Your task is to reproduce exactly the lines that run from the beginning of the data through the line where "mu = jnp.mean(xf, axis=-1, keepdims=True)" appears.

(Extracted data entries)

——

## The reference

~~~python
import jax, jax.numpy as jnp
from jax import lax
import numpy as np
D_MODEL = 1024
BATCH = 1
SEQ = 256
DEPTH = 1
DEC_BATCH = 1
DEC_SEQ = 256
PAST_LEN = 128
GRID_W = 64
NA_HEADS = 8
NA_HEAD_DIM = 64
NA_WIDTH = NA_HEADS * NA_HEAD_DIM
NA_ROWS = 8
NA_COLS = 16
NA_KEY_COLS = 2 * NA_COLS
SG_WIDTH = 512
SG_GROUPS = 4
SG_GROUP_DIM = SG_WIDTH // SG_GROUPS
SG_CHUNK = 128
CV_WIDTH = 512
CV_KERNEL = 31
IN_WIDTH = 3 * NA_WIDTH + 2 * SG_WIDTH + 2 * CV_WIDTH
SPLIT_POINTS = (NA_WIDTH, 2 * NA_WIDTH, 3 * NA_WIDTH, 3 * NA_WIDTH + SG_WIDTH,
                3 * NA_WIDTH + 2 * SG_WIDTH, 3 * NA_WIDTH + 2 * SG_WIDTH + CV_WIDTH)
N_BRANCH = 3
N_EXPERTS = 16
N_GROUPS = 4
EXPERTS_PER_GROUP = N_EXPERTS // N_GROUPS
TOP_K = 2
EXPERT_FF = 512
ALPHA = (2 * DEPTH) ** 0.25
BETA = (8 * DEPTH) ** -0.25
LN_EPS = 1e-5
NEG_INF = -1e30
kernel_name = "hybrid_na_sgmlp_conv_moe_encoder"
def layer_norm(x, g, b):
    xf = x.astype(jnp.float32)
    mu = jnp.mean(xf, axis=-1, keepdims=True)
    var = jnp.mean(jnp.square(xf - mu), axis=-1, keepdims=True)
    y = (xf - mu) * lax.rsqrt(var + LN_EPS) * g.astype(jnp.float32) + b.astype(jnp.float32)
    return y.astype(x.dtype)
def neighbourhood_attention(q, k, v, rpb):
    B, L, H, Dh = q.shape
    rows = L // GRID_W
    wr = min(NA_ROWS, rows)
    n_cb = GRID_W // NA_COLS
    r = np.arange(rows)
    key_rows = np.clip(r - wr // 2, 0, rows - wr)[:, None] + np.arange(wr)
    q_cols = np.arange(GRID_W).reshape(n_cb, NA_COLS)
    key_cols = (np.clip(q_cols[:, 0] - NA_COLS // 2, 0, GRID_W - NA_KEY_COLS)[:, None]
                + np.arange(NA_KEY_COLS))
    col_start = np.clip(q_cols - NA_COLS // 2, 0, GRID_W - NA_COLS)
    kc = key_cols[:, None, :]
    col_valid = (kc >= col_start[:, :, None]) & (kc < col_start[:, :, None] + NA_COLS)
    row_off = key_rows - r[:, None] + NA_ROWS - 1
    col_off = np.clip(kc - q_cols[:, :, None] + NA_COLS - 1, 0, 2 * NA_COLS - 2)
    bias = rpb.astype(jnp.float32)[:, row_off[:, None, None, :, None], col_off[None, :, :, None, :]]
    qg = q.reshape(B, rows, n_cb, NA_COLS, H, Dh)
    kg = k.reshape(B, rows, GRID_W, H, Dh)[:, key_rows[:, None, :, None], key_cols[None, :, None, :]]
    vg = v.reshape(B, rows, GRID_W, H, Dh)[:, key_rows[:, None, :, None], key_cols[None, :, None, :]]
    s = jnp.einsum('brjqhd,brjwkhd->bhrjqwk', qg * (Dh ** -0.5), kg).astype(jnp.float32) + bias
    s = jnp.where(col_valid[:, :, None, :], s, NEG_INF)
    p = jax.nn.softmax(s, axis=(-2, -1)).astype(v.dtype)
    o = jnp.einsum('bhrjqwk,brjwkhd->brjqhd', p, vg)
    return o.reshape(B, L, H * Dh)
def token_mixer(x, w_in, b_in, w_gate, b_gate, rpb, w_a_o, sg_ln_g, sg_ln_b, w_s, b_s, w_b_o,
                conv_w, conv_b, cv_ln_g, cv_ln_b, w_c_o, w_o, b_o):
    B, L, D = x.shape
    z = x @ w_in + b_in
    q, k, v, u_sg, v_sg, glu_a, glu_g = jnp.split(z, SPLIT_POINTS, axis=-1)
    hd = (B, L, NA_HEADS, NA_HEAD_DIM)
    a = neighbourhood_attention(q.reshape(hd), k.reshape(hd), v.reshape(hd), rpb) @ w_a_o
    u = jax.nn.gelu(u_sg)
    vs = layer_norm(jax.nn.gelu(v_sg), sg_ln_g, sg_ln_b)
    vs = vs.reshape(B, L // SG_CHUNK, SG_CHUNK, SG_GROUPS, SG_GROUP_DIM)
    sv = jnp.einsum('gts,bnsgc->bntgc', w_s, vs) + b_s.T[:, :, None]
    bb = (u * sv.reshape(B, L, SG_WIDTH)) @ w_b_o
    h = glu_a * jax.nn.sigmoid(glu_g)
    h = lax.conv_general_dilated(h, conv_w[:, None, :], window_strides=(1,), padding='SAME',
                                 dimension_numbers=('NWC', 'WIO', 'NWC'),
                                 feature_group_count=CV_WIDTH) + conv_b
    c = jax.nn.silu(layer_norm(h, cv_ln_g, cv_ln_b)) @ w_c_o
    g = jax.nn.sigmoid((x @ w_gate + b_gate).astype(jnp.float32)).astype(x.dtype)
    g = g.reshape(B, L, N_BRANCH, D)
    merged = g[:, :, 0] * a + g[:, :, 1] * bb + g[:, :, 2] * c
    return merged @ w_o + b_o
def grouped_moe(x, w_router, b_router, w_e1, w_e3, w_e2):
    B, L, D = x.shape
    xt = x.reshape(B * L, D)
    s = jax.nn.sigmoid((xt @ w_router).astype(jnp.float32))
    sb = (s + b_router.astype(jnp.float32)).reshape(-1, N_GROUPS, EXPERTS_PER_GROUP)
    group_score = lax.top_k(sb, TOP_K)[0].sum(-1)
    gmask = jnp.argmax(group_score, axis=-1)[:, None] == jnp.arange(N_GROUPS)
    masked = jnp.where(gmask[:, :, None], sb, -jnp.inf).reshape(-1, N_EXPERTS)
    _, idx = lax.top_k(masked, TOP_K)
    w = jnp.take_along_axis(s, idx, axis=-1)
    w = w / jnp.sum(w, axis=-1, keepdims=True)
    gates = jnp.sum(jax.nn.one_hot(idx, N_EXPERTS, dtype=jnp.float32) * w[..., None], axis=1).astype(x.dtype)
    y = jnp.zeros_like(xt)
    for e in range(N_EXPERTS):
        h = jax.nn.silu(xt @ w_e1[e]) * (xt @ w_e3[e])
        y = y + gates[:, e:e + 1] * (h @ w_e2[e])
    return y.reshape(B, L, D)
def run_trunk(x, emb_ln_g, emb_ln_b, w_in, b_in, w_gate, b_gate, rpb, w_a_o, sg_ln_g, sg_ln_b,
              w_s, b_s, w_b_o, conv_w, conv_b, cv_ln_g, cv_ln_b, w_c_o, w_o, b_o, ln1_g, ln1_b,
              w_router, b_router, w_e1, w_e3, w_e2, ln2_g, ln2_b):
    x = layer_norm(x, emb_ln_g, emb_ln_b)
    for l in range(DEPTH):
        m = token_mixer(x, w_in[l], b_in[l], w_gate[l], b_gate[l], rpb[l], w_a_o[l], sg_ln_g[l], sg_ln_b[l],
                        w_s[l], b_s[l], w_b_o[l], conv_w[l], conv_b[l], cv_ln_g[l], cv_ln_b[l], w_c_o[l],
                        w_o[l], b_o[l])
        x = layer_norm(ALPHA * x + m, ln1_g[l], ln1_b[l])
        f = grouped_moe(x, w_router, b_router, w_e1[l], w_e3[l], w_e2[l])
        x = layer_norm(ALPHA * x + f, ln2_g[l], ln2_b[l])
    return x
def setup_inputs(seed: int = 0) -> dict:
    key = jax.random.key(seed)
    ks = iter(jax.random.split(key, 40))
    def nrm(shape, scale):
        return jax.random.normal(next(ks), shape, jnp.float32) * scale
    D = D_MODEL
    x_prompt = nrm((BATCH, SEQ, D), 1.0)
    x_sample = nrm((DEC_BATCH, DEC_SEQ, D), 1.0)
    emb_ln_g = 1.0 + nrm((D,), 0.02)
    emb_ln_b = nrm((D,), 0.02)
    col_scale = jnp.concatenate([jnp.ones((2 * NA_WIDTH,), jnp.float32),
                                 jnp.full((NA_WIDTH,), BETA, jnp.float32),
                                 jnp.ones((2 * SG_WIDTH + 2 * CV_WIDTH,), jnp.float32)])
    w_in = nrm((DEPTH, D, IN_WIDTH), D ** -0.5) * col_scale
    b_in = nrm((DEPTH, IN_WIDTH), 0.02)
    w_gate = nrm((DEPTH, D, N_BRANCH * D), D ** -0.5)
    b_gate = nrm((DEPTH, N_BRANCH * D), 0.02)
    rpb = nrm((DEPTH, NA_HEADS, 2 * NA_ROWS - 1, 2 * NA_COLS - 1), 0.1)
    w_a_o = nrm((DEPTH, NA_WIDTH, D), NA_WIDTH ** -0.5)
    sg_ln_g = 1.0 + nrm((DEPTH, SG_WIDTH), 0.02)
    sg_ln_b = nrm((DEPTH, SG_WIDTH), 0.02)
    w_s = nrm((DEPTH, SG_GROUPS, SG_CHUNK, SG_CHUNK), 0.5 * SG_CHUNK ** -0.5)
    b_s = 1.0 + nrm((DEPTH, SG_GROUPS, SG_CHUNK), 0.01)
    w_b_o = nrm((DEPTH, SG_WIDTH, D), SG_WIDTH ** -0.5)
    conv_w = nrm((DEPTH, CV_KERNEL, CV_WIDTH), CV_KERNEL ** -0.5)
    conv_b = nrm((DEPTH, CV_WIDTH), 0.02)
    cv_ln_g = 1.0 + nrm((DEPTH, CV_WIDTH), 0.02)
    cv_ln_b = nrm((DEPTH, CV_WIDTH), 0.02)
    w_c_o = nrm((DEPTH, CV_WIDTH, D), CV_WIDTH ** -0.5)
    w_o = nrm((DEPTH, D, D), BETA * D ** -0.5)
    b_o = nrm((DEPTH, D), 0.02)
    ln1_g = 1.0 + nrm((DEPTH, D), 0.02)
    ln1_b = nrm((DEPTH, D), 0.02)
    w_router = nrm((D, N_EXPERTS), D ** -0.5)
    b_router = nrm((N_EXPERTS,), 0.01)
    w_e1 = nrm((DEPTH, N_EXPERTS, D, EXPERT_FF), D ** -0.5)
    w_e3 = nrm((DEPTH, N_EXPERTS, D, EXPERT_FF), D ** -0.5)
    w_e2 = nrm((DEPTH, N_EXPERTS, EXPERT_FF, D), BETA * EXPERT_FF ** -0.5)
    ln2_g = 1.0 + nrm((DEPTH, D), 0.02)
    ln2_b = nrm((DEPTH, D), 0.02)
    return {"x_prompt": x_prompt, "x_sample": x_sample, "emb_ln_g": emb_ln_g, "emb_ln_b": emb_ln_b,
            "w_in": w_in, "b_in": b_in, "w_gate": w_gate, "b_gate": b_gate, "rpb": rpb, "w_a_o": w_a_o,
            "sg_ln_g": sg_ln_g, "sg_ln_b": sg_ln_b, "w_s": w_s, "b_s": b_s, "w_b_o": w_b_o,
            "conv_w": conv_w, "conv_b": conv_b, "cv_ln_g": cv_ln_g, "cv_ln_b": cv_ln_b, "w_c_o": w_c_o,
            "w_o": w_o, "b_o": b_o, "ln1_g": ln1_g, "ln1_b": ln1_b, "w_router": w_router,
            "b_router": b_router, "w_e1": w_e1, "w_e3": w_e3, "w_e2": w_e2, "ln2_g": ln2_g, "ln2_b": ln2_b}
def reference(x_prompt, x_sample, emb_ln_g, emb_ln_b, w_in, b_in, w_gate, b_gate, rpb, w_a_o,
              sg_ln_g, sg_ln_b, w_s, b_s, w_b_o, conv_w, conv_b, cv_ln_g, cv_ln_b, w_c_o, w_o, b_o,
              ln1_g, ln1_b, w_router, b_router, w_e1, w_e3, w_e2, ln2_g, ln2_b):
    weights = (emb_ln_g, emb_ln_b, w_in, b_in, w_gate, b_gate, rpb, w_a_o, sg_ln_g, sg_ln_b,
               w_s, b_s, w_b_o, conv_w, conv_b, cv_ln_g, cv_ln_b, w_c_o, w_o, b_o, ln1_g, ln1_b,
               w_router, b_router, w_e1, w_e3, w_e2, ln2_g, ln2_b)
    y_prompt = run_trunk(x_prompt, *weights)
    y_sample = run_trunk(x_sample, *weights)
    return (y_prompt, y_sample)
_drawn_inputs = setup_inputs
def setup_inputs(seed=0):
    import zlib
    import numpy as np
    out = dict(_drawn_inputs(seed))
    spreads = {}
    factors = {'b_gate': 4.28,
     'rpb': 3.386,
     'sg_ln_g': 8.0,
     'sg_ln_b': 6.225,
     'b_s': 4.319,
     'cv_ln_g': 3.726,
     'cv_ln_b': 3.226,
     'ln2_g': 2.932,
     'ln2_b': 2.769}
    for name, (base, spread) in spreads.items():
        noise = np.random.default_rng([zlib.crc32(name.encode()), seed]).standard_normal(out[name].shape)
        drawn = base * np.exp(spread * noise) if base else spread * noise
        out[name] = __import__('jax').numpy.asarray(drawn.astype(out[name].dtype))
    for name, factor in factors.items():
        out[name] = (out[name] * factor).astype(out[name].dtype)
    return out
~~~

——

Answer for this exercise:
## The reference

~~~python
import jax, jax.numpy as jnp
from jax import lax
import numpy as np
D_MODEL = 1024
BATCH = 1
SEQ = 256
DEPTH = 1
DEC_BATCH = 1
DEC_SEQ = 256
PAST_LEN = 128
GRID_W = 64
NA_HEADS = 8
NA_HEAD_DIM = 64
NA_WIDTH = NA_HEADS * NA_HEAD_DIM
NA_ROWS = 8
NA_COLS = 16
NA_KEY_COLS = 2 * NA_COLS
SG_WIDTH = 512
SG_GROUPS = 4
SG_GROUP_DIM = SG_WIDTH // SG_GROUPS
SG_CHUNK = 128
CV_WIDTH = 512
CV_KERNEL = 31
IN_WIDTH = 3 * NA_WIDTH + 2 * SG_WIDTH + 2 * CV_WIDTH
SPLIT_POINTS = (NA_WIDTH, 2 * NA_WIDTH, 3 * NA_WIDTH, 3 * NA_WIDTH + SG_WIDTH,
                3 * NA_WIDTH + 2 * SG_WIDTH, 3 * NA_WIDTH + 2 * SG_WIDTH + CV_WIDTH)
N_BRANCH = 3
N_EXPERTS = 16
N_GROUPS = 4
EXPERTS_PER_GROUP = N_EXPERTS // N_GROUPS
TOP_K = 2
EXPERT_FF = 512
ALPHA = (2 * DEPTH) ** 0.25
BETA = (8 * DEPTH) ** -0.25
LN_EPS = 1e-5
NEG_INF = -1e30
kernel_name = "hybrid_na_sgmlp_conv_moe_encoder"
def layer_norm(x, g, b):
    xf = x.astype(jnp.float32)
    mu = jnp.mean(xf, axis=-1, keepdims=True)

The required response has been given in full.